■ **WORK ORDER**:
Return the data below exactly, stopping after the line with "IN_COLS = POOL_WIDTH + 3 * CONV_WIDTH".

■ **EXTRACTED MATERIAL**:

++++++++++++++++++++

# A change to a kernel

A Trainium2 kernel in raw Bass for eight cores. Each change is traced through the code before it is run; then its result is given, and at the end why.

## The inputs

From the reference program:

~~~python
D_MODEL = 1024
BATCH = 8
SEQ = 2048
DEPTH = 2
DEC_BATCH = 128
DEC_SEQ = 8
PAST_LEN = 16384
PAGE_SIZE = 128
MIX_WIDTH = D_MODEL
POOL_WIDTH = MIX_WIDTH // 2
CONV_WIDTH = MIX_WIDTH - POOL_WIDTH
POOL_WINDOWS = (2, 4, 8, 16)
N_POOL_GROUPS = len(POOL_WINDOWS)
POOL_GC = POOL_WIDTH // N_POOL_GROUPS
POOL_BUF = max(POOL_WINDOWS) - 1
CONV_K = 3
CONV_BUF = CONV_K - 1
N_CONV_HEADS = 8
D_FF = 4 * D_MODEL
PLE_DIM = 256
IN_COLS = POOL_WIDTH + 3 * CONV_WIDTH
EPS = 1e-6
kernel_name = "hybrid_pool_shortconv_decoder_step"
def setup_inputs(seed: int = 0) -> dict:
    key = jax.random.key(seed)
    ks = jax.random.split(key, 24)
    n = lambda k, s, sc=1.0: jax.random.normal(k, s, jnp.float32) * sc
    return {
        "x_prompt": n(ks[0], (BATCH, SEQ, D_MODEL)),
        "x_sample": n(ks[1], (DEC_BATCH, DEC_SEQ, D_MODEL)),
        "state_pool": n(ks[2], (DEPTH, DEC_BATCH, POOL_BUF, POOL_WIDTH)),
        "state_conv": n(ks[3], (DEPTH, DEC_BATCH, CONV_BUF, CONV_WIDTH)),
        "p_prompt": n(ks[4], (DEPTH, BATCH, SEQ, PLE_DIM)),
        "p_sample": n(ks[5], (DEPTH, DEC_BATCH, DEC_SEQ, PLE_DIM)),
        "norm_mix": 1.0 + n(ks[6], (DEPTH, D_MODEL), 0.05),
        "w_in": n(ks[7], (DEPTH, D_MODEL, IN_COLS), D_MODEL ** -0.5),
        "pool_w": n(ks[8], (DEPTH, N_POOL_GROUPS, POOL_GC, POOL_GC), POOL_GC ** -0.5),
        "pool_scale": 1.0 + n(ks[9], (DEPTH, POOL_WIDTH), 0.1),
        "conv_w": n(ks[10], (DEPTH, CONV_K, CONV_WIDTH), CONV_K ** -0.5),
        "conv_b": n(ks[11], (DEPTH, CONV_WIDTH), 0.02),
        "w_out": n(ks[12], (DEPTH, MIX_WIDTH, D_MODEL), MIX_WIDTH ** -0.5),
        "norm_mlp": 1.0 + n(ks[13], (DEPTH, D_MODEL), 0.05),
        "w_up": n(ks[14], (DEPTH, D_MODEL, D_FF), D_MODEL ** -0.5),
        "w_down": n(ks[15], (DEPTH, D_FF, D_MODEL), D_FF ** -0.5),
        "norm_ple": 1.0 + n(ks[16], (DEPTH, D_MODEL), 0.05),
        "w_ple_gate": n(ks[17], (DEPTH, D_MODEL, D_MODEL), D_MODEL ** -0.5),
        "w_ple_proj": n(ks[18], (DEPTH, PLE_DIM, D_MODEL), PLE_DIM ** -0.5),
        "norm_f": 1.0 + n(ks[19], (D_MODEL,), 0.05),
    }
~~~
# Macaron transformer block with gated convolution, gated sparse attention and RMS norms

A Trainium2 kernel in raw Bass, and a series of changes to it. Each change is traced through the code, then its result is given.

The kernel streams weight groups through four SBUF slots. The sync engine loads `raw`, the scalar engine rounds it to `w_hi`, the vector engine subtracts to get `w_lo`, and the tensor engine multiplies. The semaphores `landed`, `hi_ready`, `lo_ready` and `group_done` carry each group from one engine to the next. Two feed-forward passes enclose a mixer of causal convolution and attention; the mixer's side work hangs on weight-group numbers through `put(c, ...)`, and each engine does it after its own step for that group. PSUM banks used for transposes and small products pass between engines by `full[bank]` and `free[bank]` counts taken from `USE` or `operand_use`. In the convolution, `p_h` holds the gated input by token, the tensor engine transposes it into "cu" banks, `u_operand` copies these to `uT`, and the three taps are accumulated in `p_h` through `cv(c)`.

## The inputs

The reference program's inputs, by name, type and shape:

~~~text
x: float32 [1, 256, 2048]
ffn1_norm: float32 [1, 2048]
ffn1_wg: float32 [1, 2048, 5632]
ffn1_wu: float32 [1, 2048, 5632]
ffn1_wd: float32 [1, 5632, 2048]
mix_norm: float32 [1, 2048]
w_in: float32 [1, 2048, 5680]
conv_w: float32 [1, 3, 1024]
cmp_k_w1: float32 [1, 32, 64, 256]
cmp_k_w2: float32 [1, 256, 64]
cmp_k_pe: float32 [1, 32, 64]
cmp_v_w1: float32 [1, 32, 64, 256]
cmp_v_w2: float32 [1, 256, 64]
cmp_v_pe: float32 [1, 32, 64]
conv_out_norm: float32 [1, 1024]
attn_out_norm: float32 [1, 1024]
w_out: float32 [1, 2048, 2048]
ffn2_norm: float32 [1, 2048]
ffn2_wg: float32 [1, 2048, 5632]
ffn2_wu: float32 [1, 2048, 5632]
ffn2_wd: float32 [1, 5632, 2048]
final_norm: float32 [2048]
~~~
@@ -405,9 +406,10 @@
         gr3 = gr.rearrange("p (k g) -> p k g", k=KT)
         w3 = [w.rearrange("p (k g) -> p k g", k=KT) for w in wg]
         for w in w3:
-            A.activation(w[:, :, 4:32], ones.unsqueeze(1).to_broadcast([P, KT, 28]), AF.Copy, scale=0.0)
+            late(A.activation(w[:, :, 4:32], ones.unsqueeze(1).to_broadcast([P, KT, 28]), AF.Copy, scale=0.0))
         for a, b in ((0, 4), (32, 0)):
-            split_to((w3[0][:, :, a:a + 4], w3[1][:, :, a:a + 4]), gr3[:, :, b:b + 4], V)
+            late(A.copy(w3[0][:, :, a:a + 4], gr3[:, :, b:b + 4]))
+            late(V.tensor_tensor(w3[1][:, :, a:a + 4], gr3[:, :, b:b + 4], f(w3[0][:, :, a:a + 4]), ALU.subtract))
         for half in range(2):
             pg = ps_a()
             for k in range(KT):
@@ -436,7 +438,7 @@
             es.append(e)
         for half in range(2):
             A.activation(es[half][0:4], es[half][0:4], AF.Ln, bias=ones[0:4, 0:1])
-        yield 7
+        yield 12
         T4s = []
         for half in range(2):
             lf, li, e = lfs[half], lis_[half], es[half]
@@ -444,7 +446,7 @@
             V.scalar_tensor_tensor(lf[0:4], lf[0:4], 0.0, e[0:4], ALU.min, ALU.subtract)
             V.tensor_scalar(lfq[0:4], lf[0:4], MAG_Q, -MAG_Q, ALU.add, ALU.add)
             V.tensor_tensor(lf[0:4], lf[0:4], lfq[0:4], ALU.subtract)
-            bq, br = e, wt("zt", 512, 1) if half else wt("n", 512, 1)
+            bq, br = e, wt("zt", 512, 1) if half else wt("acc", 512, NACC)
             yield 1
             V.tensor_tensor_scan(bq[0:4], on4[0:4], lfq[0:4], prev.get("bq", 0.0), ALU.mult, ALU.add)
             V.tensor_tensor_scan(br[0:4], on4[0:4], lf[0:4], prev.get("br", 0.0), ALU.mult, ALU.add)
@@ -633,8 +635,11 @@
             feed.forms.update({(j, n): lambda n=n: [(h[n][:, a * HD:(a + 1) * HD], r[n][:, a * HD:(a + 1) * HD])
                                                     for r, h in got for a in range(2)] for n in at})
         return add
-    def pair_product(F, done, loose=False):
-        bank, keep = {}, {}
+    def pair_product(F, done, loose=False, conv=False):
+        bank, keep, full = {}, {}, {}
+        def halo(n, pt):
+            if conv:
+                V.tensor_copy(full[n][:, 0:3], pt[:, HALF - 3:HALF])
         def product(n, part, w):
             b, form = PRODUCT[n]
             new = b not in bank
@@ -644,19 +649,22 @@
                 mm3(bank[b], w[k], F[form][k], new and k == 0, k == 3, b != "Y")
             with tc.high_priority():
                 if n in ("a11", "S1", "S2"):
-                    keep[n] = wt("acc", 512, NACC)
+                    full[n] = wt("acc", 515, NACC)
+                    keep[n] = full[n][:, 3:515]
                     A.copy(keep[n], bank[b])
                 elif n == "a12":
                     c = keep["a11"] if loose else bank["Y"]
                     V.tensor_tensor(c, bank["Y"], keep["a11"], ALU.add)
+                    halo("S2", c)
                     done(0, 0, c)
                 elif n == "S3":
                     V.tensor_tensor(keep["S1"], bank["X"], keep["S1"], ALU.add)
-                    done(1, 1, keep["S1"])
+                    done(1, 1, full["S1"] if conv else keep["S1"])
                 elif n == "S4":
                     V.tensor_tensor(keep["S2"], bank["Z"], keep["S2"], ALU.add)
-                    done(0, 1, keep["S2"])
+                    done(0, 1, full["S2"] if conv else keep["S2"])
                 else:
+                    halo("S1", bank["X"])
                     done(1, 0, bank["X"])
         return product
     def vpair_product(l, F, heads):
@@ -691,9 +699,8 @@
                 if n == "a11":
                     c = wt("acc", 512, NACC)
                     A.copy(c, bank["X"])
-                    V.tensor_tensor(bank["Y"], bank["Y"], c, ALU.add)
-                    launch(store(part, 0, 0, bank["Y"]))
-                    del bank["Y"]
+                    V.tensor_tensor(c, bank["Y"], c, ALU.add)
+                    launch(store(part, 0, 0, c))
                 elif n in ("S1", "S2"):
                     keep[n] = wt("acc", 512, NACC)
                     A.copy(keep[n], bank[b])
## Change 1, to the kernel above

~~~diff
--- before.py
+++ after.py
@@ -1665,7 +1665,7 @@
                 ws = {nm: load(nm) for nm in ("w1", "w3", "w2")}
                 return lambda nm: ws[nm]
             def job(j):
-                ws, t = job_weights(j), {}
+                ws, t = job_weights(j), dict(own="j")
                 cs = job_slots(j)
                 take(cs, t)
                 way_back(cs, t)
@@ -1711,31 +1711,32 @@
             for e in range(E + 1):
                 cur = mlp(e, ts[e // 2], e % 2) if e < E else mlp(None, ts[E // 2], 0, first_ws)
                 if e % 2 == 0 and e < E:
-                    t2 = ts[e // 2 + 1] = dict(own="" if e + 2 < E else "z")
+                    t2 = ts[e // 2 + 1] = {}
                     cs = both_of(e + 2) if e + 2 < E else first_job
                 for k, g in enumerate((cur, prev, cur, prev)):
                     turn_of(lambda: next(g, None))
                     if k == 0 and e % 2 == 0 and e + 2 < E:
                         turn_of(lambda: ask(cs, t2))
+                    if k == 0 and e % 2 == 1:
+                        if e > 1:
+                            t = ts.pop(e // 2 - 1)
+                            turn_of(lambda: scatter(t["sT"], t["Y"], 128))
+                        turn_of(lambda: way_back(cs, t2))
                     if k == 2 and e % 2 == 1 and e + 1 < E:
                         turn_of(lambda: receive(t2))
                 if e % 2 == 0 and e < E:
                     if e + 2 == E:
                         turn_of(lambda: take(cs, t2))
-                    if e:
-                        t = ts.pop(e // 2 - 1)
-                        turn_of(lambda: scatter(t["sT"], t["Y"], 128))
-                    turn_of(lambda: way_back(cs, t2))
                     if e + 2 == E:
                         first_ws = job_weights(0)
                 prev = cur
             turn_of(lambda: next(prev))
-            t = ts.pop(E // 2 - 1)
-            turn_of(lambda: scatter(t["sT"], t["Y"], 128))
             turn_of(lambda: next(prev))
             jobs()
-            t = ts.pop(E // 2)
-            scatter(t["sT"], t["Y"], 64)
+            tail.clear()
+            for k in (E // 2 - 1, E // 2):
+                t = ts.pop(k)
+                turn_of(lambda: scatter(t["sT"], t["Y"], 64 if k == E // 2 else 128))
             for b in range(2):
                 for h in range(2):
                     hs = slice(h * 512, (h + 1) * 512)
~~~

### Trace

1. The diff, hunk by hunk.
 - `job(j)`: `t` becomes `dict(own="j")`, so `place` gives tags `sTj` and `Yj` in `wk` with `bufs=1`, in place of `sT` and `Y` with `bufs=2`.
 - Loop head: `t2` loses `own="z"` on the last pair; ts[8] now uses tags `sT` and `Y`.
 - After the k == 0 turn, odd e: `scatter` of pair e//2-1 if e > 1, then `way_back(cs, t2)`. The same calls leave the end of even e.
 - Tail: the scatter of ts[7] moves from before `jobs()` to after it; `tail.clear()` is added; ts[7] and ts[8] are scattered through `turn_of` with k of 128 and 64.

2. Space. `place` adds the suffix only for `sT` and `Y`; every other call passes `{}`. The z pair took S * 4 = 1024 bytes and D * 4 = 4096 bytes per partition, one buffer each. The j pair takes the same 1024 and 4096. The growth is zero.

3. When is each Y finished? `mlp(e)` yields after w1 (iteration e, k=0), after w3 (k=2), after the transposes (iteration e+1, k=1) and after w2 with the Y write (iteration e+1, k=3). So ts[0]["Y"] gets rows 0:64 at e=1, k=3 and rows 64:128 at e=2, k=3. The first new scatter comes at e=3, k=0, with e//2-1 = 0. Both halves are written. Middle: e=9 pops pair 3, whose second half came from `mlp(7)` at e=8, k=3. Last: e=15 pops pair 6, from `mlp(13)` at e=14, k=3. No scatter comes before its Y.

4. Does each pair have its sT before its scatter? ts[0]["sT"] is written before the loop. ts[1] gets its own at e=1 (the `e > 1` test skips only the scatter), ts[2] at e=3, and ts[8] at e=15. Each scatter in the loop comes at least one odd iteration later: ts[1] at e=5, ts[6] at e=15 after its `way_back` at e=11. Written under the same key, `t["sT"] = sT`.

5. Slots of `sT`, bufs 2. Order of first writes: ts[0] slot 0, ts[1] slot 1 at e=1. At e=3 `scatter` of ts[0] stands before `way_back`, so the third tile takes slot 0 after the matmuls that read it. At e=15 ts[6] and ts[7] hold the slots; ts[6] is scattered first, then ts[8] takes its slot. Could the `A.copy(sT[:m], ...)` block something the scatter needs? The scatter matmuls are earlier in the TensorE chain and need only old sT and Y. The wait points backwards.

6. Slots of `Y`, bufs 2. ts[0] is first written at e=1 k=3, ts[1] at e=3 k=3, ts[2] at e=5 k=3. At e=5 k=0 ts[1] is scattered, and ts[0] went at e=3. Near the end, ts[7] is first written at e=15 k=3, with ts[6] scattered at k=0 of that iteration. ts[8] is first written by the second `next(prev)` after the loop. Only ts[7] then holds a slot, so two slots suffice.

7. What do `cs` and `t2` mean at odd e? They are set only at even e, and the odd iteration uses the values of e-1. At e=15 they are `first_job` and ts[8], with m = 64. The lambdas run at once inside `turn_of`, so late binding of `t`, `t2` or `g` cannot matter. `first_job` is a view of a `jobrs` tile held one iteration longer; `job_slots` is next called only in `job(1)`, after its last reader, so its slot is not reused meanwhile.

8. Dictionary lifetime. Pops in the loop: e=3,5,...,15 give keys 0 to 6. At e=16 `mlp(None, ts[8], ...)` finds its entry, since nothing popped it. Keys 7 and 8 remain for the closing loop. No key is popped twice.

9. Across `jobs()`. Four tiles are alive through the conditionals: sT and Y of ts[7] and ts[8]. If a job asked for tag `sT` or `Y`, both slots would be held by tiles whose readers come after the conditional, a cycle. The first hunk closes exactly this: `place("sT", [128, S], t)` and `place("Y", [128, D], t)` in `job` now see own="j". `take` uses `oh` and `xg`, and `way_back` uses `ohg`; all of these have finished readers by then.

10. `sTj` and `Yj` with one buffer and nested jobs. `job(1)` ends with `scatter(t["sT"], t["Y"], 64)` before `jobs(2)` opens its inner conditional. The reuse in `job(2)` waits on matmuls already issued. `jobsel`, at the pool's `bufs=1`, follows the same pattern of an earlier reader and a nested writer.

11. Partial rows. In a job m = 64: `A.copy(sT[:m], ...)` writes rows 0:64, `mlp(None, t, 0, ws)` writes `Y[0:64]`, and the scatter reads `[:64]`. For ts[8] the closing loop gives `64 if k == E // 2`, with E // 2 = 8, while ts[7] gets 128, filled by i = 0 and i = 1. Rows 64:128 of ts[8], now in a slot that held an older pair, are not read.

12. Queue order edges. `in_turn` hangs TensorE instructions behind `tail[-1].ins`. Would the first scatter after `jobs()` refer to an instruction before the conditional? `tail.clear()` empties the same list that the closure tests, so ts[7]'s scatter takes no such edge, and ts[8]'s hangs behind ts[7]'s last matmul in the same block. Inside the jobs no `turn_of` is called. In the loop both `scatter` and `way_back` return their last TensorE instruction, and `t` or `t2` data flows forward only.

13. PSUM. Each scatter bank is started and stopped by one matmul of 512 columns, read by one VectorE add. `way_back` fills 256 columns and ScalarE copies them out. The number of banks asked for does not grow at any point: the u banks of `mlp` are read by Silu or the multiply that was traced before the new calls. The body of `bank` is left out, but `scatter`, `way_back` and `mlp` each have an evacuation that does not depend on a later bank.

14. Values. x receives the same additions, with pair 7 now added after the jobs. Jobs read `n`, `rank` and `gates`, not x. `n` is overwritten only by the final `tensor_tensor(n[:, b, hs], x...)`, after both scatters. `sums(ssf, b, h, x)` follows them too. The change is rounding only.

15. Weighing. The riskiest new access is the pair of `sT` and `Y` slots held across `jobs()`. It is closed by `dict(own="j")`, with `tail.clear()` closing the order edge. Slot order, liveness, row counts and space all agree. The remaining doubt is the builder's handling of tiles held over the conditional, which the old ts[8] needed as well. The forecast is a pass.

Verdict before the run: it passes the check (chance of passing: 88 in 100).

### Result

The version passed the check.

++++++++++++++++++++

■ **RESULT BELOW**:
# A change to a kernel

A Trainium2 kernel in raw Bass for eight cores. Each change is traced through the code before it is run; then its result is given, and at the end why.

## The inputs

From the reference program:

~~~python
D_MODEL = 1024
BATCH = 8
SEQ = 2048
DEPTH = 2
DEC_BATCH = 128
DEC_SEQ = 8
PAST_LEN = 16384
PAGE_SIZE = 128
MIX_WIDTH = D_MODEL
POOL_WIDTH = MIX_WIDTH // 2
CONV_WIDTH = MIX_WIDTH - POOL_WIDTH
POOL_WINDOWS = (2, 4, 8, 16)
N_POOL_GROUPS = len(POOL_WINDOWS)
POOL_GC = POOL_WIDTH // N_POOL_GROUPS
POOL_BUF = max(POOL_WINDOWS) - 1
CONV_K = 3
CONV_BUF = CONV_K - 1
N_CONV_HEADS = 8
D_FF = 4 * D_MODEL
PLE_DIM = 256
IN_COLS = POOL_WIDTH + 3 * CONV_WIDTH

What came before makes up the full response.